■ **TASK OBJECTIVE**: Of the entries below, restate word for word only the section that runs from the line with "- ScalarE: copies" to the line with "- x=2 gives", counting both ends.

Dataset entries

BEGIN

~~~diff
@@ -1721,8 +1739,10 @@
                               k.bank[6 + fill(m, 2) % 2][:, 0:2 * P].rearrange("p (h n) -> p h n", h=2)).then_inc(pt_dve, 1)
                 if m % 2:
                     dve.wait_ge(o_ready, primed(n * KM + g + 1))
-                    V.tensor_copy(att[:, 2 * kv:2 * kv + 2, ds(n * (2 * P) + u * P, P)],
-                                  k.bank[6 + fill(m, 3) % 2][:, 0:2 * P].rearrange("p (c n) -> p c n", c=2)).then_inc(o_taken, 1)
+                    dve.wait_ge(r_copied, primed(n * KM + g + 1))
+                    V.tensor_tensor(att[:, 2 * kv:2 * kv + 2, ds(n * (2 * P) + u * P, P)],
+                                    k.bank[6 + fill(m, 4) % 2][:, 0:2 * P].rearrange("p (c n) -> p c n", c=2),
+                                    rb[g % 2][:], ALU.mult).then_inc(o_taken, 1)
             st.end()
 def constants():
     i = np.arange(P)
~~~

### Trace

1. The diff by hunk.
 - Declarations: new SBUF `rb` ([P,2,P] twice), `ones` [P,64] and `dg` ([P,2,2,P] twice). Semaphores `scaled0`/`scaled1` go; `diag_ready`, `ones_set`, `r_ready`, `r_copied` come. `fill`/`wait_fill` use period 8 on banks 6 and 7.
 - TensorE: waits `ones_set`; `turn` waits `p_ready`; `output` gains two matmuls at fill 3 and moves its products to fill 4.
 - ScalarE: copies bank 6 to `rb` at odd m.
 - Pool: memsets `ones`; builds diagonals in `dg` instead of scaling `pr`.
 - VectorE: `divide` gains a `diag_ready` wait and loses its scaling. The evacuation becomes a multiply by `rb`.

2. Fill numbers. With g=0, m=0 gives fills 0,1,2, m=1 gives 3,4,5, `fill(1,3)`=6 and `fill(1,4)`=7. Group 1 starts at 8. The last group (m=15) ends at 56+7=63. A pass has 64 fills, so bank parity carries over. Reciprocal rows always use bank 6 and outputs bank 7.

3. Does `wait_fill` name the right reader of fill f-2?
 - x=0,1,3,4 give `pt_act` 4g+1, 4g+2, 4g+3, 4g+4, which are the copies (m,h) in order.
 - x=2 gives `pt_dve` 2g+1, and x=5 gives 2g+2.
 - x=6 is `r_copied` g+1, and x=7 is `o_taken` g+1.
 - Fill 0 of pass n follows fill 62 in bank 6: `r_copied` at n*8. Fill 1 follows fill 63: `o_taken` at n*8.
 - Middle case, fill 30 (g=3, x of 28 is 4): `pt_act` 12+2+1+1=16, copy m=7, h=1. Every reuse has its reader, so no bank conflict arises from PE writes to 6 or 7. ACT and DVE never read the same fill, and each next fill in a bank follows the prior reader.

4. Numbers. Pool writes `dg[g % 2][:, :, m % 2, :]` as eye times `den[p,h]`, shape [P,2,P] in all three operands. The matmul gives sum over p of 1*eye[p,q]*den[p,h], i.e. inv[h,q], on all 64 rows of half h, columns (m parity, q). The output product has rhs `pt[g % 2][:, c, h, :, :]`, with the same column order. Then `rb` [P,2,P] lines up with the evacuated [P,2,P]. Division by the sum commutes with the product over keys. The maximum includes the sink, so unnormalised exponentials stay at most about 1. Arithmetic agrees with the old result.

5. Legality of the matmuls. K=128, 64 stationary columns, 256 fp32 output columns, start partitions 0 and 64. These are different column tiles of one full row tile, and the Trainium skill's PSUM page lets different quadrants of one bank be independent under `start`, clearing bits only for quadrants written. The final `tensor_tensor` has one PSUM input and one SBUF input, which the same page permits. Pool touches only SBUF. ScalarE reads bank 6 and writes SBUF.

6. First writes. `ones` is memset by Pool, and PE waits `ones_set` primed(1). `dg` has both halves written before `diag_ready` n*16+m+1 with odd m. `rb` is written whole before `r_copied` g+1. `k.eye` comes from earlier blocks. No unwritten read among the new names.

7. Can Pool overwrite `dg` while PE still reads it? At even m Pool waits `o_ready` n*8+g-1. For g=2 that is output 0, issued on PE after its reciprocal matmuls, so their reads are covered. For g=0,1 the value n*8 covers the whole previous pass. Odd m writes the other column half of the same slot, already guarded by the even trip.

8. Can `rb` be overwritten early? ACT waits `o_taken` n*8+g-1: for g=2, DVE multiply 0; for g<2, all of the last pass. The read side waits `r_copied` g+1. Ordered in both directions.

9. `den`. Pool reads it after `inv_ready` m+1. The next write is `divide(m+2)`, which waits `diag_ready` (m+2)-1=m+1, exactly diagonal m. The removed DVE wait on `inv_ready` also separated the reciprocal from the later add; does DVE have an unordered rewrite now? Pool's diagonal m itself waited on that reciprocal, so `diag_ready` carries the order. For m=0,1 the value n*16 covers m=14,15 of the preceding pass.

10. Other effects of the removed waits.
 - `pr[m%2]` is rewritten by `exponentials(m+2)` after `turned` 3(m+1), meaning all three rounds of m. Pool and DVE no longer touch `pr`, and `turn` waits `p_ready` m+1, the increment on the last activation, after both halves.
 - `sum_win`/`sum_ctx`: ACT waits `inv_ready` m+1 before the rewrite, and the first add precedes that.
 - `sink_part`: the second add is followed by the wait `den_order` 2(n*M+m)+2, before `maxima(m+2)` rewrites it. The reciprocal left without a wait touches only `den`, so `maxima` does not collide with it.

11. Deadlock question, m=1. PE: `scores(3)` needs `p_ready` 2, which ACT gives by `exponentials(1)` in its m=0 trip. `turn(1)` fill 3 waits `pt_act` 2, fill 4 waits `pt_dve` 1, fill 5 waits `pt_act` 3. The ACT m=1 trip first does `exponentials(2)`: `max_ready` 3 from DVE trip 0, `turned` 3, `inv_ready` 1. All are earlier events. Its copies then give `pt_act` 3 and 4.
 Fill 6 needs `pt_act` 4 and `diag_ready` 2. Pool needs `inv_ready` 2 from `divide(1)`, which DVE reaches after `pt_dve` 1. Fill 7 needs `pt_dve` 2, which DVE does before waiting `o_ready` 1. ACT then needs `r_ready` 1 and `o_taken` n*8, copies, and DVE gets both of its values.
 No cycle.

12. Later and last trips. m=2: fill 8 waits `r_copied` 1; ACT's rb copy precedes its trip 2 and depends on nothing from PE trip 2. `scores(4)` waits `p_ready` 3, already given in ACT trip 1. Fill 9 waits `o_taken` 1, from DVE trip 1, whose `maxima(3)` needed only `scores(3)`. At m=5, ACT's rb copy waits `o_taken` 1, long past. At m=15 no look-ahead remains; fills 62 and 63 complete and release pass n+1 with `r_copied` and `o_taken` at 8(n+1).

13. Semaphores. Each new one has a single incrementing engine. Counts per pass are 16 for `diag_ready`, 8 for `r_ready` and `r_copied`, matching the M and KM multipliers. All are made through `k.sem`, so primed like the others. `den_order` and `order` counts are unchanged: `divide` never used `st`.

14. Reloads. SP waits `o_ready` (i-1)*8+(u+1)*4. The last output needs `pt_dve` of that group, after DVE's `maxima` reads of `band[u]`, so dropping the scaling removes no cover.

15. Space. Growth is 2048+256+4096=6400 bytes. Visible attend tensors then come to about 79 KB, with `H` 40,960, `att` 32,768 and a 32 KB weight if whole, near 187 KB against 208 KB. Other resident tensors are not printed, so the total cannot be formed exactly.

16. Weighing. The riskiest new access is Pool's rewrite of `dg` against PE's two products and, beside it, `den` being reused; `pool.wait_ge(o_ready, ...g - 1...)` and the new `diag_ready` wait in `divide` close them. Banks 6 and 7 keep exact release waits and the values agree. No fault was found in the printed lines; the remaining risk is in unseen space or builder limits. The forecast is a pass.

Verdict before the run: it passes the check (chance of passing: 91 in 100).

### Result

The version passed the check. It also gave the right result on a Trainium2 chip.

END

■ **REPLY**:
 - ScalarE: copies bank 6 to `rb` at odd m.
 - Pool: memsets `ones`; builds diagonals in `dg` instead of scaling `pr`.
 - VectorE: `divide` gains a `diag_ready` wait and loses its scaling. The evacuation becomes a multiply by `rb`.

2. Fill numbers. With g=0, m=0 gives fills 0,1,2, m=1 gives 3,4,5, `fill(1,3)`=6 and `fill(1,4)`=7. Group 1 starts at 8. The last group (m=15) ends at 56+7=63. A pass has 64 fills, so bank parity carries over. Reciprocal rows always use bank 6 and outputs bank 7.

3. Does `wait_fill` name the right reader of fill f-2?
 - x=0,1,3,4 give `pt_act` 4g+1, 4g+2, 4g+3, 4g+4, which are the copies (m,h) in order.
 - x=2 gives `pt_dve` 2g+1, and x=5 gives 2g+2.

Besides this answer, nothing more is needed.